» **Task objective**:
Could you reproduce, from the records below, everything from the line with "-656,7 +669,7 @@" down to the line with "act.wait_ge(*s_dec_ps.at(0, u + 1))", keeping both of those lines and changing nothing?

======== Data to process

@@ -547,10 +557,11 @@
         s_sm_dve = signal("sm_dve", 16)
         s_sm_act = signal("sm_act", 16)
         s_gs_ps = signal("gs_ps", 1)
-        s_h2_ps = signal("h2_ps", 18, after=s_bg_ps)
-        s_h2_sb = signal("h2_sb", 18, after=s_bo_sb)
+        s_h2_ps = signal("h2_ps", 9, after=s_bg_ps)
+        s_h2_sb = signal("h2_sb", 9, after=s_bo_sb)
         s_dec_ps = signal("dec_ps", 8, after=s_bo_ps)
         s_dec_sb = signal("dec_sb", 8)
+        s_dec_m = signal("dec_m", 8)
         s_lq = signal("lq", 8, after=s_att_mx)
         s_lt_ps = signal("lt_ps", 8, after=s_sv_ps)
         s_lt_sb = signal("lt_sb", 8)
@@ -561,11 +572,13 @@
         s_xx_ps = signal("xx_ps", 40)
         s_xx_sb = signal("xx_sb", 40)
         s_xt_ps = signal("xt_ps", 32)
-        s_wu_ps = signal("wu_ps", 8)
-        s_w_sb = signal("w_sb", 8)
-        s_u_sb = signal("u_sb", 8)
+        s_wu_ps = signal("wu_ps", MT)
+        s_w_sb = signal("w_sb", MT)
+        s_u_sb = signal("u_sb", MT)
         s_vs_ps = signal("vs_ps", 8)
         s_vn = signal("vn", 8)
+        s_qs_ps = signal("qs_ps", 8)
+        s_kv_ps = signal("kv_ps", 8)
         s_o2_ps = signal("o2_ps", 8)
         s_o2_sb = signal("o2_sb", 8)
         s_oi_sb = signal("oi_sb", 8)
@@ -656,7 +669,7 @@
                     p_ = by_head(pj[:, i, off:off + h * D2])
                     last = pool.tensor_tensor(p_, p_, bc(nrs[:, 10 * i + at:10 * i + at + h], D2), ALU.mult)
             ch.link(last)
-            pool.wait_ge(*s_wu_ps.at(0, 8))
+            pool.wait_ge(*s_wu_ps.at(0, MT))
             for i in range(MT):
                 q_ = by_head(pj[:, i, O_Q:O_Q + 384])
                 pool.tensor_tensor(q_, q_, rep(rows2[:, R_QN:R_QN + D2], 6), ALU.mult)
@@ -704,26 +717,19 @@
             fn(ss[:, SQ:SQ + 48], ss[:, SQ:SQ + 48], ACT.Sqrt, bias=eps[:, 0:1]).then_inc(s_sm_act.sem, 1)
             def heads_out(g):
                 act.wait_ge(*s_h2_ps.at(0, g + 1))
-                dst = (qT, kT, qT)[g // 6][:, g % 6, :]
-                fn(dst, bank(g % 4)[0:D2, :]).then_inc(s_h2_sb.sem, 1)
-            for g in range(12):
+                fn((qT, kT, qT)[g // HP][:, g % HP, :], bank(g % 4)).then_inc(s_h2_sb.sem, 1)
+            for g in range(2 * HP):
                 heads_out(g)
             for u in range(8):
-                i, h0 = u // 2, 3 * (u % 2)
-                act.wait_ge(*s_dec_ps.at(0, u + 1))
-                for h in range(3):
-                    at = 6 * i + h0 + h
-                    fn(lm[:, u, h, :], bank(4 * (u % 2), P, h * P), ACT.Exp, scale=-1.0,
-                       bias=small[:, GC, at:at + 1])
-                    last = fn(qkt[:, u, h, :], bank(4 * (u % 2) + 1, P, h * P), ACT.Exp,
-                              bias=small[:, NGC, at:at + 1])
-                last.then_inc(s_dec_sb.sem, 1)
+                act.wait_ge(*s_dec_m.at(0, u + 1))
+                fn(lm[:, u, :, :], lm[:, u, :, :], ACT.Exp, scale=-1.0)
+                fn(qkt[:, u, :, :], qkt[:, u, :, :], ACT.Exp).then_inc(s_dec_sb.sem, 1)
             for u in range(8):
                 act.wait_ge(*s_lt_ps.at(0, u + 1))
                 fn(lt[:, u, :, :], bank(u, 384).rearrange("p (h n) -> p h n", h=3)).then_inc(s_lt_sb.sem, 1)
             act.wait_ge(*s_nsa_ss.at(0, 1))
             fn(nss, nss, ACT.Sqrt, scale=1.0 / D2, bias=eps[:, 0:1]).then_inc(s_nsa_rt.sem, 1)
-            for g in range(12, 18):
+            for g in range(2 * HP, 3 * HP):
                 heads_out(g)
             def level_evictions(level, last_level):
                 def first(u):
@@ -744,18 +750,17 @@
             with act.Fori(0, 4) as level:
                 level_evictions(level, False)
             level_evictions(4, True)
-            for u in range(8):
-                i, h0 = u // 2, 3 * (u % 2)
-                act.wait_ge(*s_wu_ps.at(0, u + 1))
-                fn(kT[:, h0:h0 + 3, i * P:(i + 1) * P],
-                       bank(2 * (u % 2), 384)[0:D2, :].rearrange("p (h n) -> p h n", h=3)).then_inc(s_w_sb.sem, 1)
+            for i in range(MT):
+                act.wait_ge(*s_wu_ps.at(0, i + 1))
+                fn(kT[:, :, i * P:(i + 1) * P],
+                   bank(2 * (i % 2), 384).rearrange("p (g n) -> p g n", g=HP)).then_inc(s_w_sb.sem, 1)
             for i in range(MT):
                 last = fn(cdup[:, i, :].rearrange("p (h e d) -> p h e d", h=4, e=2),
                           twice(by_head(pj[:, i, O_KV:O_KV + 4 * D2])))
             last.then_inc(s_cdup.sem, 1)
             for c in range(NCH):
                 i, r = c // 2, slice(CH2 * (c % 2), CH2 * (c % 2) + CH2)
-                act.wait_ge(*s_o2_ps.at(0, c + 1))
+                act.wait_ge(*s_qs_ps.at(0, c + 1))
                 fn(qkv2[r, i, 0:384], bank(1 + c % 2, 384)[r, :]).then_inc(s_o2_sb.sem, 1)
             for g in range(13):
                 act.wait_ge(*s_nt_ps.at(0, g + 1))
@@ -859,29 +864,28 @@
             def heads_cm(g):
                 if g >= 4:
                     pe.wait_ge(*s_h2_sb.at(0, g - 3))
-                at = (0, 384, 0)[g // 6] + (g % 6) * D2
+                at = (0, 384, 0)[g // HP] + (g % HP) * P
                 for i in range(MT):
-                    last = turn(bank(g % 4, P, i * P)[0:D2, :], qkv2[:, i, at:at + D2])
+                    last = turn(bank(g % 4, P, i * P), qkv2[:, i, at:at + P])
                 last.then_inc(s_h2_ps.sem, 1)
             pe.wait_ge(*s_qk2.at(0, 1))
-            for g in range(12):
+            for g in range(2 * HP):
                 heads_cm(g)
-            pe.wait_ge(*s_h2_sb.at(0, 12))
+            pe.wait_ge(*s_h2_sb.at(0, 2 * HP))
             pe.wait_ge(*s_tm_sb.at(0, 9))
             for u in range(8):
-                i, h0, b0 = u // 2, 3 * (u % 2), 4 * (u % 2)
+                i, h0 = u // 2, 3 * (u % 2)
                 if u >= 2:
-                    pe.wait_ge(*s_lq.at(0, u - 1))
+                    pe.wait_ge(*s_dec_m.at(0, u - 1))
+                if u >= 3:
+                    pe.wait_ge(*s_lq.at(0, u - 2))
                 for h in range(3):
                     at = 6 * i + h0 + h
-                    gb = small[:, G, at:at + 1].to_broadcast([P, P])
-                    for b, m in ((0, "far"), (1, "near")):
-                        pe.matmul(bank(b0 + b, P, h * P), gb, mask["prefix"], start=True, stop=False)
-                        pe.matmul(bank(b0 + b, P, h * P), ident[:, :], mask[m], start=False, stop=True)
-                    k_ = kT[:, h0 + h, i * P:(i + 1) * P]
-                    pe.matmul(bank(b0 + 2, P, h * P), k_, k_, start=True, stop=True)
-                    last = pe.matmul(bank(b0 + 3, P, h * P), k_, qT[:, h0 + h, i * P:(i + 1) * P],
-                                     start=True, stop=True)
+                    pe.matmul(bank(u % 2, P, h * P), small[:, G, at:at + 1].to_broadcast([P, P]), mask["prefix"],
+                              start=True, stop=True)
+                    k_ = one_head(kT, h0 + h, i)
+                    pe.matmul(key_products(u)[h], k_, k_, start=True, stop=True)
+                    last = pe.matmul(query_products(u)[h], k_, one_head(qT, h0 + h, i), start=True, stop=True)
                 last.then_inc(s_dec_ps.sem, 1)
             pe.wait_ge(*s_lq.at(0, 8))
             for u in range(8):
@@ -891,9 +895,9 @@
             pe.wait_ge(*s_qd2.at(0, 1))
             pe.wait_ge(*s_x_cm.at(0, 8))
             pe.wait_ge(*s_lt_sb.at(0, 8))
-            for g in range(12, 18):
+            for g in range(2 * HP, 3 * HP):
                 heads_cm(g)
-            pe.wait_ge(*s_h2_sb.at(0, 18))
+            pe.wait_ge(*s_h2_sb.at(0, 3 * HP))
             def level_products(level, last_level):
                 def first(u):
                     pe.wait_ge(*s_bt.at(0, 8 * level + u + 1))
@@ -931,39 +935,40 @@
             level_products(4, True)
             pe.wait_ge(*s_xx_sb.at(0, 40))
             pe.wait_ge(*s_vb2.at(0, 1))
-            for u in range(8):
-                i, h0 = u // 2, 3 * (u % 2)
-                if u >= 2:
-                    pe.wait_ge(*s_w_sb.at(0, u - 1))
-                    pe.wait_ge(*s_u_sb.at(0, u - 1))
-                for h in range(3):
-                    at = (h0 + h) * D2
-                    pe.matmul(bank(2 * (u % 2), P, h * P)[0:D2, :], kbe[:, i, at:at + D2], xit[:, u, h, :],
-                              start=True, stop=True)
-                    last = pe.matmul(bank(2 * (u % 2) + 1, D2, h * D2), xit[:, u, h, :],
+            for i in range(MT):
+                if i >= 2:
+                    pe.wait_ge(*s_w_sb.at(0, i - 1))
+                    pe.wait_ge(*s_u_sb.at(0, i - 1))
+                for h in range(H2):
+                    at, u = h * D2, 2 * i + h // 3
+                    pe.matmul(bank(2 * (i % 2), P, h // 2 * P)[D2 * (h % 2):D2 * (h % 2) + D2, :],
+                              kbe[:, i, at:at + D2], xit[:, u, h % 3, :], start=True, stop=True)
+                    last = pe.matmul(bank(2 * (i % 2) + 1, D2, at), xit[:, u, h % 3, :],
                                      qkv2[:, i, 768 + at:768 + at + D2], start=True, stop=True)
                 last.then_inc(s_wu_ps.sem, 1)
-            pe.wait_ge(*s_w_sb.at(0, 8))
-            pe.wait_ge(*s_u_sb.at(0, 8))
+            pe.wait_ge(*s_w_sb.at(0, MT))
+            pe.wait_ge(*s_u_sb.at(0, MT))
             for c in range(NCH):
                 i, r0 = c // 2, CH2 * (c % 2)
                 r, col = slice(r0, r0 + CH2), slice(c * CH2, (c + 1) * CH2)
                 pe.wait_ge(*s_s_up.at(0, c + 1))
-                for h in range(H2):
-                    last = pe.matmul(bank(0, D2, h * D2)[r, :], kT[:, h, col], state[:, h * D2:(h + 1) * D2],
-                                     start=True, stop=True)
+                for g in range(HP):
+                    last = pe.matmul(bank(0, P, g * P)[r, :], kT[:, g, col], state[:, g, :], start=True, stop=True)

================

» **Your response**:
@@ -656,7 +669,7 @@
                     p_ = by_head(pj[:, i, off:off + h * D2])
                     last = pool.tensor_tensor(p_, p_, bc(nrs[:, 10 * i + at:10 * i + at + h], D2), ALU.mult)
             ch.link(last)
-            pool.wait_ge(*s_wu_ps.at(0, 8))
+            pool.wait_ge(*s_wu_ps.at(0, MT))
             for i in range(MT):
                 q_ = by_head(pj[:, i, O_Q:O_Q + 384])
                 pool.tensor_tensor(q_, q_, rep(rows2[:, R_QN:R_QN + D2], 6), ALU.mult)
@@ -704,26 +717,19 @@
             fn(ss[:, SQ:SQ + 48], ss[:, SQ:SQ + 48], ACT.Sqrt, bias=eps[:, 0:1]).then_inc(s_sm_act.sem, 1)
             def heads_out(g):
                 act.wait_ge(*s_h2_ps.at(0, g + 1))
-                dst = (qT, kT, qT)[g // 6][:, g % 6, :]
-                fn(dst, bank(g % 4)[0:D2, :]).then_inc(s_h2_sb.sem, 1)
-            for g in range(12):
+                fn((qT, kT, qT)[g // HP][:, g % HP, :], bank(g % 4)).then_inc(s_h2_sb.sem, 1)
+            for g in range(2 * HP):
                 heads_out(g)
             for u in range(8):
-                i, h0 = u // 2, 3 * (u % 2)
-                act.wait_ge(*s_dec_ps.at(0, u + 1))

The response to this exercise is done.